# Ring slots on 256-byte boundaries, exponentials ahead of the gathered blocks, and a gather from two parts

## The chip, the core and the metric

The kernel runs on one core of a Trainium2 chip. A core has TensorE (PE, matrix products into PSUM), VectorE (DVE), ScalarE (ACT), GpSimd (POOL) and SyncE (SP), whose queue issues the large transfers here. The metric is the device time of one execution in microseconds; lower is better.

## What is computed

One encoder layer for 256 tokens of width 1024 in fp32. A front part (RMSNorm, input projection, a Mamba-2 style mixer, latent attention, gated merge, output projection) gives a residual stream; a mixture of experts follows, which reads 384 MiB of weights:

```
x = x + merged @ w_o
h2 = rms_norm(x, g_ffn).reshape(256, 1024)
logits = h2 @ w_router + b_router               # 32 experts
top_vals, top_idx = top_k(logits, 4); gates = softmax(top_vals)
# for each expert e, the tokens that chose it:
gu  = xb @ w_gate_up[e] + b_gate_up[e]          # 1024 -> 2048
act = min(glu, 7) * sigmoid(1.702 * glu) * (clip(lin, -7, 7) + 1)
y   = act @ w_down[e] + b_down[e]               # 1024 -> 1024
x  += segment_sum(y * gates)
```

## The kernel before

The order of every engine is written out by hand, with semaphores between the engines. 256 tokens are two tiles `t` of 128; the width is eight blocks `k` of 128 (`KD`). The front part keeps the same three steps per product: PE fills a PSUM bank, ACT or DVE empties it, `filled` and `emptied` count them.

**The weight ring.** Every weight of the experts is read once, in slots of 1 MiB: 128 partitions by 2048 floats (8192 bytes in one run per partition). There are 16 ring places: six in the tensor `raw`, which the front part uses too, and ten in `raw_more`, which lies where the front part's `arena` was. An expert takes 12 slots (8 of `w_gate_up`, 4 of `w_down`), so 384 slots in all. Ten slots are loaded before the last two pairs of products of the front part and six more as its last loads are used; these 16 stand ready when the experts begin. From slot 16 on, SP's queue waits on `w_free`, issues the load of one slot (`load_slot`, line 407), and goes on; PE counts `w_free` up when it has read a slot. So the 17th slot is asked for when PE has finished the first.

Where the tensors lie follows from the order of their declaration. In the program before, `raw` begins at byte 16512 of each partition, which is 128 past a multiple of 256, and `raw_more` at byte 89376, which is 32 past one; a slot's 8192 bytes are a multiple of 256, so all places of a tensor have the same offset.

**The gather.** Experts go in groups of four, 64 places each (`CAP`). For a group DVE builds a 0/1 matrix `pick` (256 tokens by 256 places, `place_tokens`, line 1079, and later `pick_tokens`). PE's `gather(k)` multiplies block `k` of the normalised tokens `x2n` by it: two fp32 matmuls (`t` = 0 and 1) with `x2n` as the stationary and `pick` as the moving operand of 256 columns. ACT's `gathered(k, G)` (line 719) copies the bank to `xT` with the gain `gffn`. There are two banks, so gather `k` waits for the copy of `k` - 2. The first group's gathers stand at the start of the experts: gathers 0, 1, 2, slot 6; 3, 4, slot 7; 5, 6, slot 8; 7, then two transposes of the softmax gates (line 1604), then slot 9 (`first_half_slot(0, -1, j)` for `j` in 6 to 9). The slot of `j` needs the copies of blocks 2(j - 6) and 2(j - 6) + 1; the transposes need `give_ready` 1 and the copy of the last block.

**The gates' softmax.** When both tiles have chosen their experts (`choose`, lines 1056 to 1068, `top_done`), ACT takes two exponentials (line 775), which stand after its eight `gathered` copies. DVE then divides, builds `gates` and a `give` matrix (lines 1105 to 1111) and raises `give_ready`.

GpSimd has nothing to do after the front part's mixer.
==
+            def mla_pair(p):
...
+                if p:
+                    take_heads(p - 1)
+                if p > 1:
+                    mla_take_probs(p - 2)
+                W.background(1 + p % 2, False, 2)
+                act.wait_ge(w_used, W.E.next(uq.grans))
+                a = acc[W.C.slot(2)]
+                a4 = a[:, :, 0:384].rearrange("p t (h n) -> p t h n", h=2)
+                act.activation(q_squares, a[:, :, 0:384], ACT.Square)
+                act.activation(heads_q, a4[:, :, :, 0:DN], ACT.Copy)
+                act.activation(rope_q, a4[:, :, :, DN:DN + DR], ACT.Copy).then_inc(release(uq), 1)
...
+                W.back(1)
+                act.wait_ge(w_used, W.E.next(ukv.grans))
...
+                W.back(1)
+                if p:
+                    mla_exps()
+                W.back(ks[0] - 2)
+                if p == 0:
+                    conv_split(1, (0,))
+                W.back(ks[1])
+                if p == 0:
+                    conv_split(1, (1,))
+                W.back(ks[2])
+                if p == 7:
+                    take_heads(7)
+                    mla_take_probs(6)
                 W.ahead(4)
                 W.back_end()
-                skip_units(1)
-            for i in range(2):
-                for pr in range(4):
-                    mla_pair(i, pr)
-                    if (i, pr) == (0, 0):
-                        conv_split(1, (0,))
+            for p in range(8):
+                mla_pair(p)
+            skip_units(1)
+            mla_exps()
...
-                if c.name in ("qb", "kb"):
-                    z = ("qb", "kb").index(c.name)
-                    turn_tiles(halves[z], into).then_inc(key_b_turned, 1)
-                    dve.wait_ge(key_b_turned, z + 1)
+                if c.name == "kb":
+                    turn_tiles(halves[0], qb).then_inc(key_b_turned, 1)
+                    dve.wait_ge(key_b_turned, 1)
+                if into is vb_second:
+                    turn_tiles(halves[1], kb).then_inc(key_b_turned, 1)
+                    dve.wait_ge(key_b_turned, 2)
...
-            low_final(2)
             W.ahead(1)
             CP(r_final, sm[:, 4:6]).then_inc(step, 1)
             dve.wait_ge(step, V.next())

(Aim of the task)
Please reproduce exactly the lines in the listing above from the one containing "One encoder layer" through the one containing "The order of every", both included, and nothing more.

(Completed task)
One encoder layer for 256 tokens of width 1024 in fp32. A front part (RMSNorm, input projection, a Mamba-2 style mixer, latent attention, gated merge, output projection) gives a residual stream; a mixture of experts follows, which reads 384 MiB of weights:

```
x = x + merged @ w_o
h2 = rms_norm(x, g_ffn).reshape(256, 1024)
logits = h2 @ w_router + b_router               # 32 experts
top_vals, top_idx = top_k(logits, 4); gates = softmax(top_vals)
# for each expert e, the tokens that chose it:
gu  = xb @ w_gate_up[e] + b_gate_up[e]          # 1024 -> 2048
act = min(glu, 7) * sigmoid(1.702 * glu) * (clip(lin, -7, 7) + 1)
y   = act @ w_down[e] + b_down[e]               # 1024 -> 1024
x  += segment_sum(y * gates)
```

## The kernel before

The order of every engine is written out by hand, with semaphores between the engines. 256 tokens are two tiles `t` of 128; the width is eight blocks `k` of 128 (`KD`). The front part keeps the same three steps per product: PE fills a PSUM bank, ACT or DVE empties it, `filled` and `emptied` count them.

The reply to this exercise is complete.